**GOAL OF THE EXERCISE:**
An exact reproduction of each record is required.

Records from a data collection:
*** Begin section ***
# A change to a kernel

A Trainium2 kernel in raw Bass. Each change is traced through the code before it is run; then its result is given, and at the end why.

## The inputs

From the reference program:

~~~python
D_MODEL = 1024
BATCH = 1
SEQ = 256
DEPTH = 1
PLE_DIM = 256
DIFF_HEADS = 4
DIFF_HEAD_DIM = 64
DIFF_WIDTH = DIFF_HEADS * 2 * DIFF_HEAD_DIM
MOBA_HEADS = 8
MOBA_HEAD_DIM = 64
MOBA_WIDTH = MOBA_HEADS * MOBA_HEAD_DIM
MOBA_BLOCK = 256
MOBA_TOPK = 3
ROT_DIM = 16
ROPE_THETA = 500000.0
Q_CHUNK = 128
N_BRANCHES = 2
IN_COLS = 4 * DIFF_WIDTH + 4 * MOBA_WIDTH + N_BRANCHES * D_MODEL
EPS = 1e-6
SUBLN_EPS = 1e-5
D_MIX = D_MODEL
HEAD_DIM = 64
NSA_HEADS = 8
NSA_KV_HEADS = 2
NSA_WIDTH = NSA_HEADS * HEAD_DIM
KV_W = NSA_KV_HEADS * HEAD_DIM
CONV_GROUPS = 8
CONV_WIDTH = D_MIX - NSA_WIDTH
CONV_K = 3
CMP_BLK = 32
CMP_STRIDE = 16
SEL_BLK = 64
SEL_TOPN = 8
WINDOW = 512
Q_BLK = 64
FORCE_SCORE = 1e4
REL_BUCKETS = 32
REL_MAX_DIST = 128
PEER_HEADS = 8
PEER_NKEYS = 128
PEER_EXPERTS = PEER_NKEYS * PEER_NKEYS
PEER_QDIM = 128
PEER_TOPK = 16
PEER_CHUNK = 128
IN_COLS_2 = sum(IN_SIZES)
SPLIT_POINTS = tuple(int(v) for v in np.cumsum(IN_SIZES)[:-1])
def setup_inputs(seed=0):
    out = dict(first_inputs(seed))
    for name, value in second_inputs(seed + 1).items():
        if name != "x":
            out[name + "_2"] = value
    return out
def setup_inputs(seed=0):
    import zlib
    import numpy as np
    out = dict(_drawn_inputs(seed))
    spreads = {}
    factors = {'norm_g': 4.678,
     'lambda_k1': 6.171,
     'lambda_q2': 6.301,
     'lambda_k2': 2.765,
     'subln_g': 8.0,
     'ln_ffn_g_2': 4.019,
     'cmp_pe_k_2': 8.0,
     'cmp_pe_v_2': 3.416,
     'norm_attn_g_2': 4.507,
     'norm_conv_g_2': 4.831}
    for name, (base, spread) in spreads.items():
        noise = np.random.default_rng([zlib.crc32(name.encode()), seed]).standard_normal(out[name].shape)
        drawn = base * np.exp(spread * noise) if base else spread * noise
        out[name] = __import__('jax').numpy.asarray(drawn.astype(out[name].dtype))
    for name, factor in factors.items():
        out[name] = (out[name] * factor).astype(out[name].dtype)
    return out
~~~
*** End section ***
**OUTPUT FOR THIS EXERCISE:**
# A change to a kernel

A Trainium2 kernel in raw Bass. Each change is traced through the code before it is run; then its result is given, and at the end why.

## The inputs

From the reference program:

~~~python
D_MODEL = 1024
BATCH = 1
SEQ = 256
DEPTH = 1
PLE_DIM = 256
DIFF_HEADS = 4
DIFF_HEAD_DIM = 64
DIFF_WIDTH = DIFF_HEADS * 2 * DIFF_HEAD_DIM
MOBA_HEADS = 8
MOBA_HEAD_DIM = 64
MOBA_WIDTH = MOBA_HEADS * MOBA_HEAD_DIM
MOBA_BLOCK = 256
MOBA_TOPK = 3
ROT_DIM = 16
ROPE_THETA = 500000.0
Q_CHUNK = 128
N_BRANCHES = 2
IN_COLS = 4 * DIFF_WIDTH + 4 * MOBA_WIDTH + N_BRANCHES * D_MODEL
EPS = 1e-6
SUBLN_EPS = 1e-5
D_MIX = D_MODEL
HEAD_DIM = 64
NSA_HEADS = 8
NSA_KV_HEADS = 2
NSA_WIDTH = NSA_HEADS * HEAD_DIM
KV_W = NSA_KV_HEADS * HEAD_DIM
CONV_GROUPS = 8
CONV_WIDTH = D_MIX - NSA_WIDTH
CONV_K = 3
CMP_BLK = 32
CMP_STRIDE = 16
SEL_BLK = 64
SEL_TOPN = 8
WINDOW = 512
Q_BLK = 64
FORCE_SCORE = 1e4
REL_BUCKETS = 32
REL_MAX_DIST = 128
PEER_HEADS = 8
PEER_NKEYS = 128
PEER_EXPERTS = PEER_NKEYS * PEER_NKEYS
PEER_QDIM = 128
PEER_TOPK = 16
PEER_CHUNK = 128
IN_COLS_2 = sum(IN_SIZES)
SPLIT_POINTS = tuple(int(v) for v in np.cumsum(IN_SIZES)[:-1])
def setup_inputs(seed=0):
    out = dict(first_inputs(seed))
    for name, value in second_inputs(seed + 1).items():
        if name != "x":
            out[name + "_2"] = value
    return out
def setup_inputs(seed=0):
    import zlib
    import numpy as np
    out = dict(_drawn_inputs(seed))
    spreads = {}
    factors = {'norm_g': 4.678,
     'lambda_k1': 6.171,
     'lambda_q2': 6.301,
     'lambda_k2': 2.765,
     'subln_g': 8.0,
     'ln_ffn_g_2': 4.019,
     'cmp_pe_k_2': 8.0,
     'cmp_pe_v_2': 3.416,
     'norm_attn_g_2': 4.507,
     'norm_conv_g_2': 4.831}
    for name, (base, spread) in spreads.items():
        noise = np.random.default_rng([zlib.crc32(name.encode()), seed]).standard_normal(out[name].shape)
        drawn = base * np.exp(spread * noise) if base else spread * noise
        out[name] = __import__('jax').numpy.asarray(drawn.astype(out[name].dtype))
    for name, factor in factors.items():
        out[name] = (out[name] * factor).astype(out[name].dtype)
    return out
~~~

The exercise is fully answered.